- **Instructions for the task**:
In the data below, find the line that contains "dst = vs[:, :, (c" and the line that contains "dve.wait_ge(at_ps, h - 2)". Copy both, plus every line between them, exactly.

-- -- --

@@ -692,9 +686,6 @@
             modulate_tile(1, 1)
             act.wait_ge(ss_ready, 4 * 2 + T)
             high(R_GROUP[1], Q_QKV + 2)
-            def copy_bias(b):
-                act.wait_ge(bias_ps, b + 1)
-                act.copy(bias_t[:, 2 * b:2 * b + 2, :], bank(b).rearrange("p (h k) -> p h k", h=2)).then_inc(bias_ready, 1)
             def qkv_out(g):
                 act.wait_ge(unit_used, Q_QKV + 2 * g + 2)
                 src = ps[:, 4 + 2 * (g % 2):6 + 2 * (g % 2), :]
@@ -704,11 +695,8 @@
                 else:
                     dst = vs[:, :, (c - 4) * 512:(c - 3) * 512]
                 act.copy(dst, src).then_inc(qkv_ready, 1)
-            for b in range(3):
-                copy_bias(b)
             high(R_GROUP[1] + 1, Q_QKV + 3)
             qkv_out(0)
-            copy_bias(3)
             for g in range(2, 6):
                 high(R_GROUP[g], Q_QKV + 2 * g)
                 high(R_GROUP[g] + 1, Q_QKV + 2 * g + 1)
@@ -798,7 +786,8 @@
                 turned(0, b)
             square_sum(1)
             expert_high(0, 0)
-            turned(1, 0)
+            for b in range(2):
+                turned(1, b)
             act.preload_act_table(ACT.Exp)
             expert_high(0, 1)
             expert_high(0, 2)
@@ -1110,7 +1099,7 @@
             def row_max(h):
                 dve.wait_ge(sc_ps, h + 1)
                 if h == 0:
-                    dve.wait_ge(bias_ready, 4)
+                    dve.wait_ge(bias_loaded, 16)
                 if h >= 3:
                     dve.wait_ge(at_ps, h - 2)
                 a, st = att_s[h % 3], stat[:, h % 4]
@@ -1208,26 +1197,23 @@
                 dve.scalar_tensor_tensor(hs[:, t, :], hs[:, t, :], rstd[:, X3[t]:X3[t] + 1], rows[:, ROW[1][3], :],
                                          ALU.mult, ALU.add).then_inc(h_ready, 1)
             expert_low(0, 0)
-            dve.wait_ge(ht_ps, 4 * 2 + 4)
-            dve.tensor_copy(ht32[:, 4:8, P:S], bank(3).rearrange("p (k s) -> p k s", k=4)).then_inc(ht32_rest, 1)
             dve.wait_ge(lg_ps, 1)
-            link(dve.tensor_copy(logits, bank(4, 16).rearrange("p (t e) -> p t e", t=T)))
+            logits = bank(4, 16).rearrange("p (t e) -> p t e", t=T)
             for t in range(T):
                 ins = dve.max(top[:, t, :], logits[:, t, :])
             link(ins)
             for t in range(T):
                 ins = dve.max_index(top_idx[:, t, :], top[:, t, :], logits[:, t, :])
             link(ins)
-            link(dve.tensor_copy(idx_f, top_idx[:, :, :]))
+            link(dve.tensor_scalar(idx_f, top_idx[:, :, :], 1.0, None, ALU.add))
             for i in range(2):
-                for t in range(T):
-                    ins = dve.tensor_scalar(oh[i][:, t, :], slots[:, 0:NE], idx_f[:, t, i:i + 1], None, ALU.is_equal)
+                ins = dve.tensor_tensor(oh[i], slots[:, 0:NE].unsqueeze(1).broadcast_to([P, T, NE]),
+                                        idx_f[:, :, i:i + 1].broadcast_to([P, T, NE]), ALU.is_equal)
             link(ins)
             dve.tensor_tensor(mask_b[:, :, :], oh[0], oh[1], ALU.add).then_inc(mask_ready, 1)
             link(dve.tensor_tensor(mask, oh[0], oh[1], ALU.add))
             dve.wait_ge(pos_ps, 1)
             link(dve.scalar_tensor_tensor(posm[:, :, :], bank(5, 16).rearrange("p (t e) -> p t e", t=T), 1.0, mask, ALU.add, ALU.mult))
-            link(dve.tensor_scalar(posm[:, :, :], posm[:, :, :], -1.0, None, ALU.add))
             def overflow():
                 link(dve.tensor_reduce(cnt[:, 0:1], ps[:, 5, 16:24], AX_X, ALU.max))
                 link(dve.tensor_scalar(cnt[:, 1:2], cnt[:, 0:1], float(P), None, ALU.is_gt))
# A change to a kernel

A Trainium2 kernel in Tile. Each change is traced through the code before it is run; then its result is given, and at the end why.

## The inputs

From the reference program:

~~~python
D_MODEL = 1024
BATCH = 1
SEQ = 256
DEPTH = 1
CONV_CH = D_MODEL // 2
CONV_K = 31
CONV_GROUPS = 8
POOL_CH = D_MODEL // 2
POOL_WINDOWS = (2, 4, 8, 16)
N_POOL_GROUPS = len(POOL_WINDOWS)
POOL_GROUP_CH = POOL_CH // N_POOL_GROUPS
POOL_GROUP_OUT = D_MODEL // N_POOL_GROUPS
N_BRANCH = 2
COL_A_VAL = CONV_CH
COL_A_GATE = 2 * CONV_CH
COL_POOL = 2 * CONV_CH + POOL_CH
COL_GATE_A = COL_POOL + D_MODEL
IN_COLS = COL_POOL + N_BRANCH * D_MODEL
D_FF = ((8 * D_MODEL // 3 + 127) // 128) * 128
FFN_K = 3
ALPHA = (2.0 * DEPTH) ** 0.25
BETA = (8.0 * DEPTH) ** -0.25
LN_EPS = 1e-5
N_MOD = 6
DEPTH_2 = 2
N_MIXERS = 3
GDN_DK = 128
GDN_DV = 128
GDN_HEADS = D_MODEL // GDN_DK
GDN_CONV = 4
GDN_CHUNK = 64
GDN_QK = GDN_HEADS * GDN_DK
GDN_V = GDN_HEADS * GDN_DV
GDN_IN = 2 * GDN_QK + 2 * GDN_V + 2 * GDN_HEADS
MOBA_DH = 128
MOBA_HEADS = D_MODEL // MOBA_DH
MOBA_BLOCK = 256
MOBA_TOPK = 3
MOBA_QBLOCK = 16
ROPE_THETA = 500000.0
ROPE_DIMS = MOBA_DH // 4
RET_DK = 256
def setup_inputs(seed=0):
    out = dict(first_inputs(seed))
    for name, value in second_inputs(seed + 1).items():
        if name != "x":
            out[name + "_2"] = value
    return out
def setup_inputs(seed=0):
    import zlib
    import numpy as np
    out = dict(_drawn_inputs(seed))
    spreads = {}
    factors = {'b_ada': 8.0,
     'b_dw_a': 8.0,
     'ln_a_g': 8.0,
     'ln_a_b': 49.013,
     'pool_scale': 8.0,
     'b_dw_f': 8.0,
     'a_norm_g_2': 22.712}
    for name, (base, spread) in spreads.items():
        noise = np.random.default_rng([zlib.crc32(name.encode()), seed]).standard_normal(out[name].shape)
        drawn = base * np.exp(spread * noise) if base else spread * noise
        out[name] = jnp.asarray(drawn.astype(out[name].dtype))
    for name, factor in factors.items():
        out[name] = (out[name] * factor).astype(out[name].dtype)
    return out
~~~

-- -- --

- **Exercise result**:
                     dst = vs[:, :, (c - 4) * 512:(c - 3) * 512]
                 act.copy(dst, src).then_inc(qkv_ready, 1)
-            for b in range(3):
-                copy_bias(b)
             high(R_GROUP[1] + 1, Q_QKV + 3)
             qkv_out(0)
-            copy_bias(3)
             for g in range(2, 6):
                 high(R_GROUP[g], Q_QKV + 2 * g)
                 high(R_GROUP[g] + 1, Q_QKV + 2 * g + 1)
@@ -798,7 +786,8 @@
                 turned(0, b)
             square_sum(1)
             expert_high(0, 0)
-            turned(1, 0)
+            for b in range(2):
+                turned(1, b)
             act.preload_act_table(ACT.Exp)
             expert_high(0, 1)
             expert_high(0, 2)
@@ -1110,7 +1099,7 @@
             def row_max(h):
                 dve.wait_ge(sc_ps, h + 1)
                 if h == 0:
-                    dve.wait_ge(bias_ready, 4)
+                    dve.wait_ge(bias_loaded, 16)
                 if h >= 3:
                     dve.wait_ge(at_ps, h - 2)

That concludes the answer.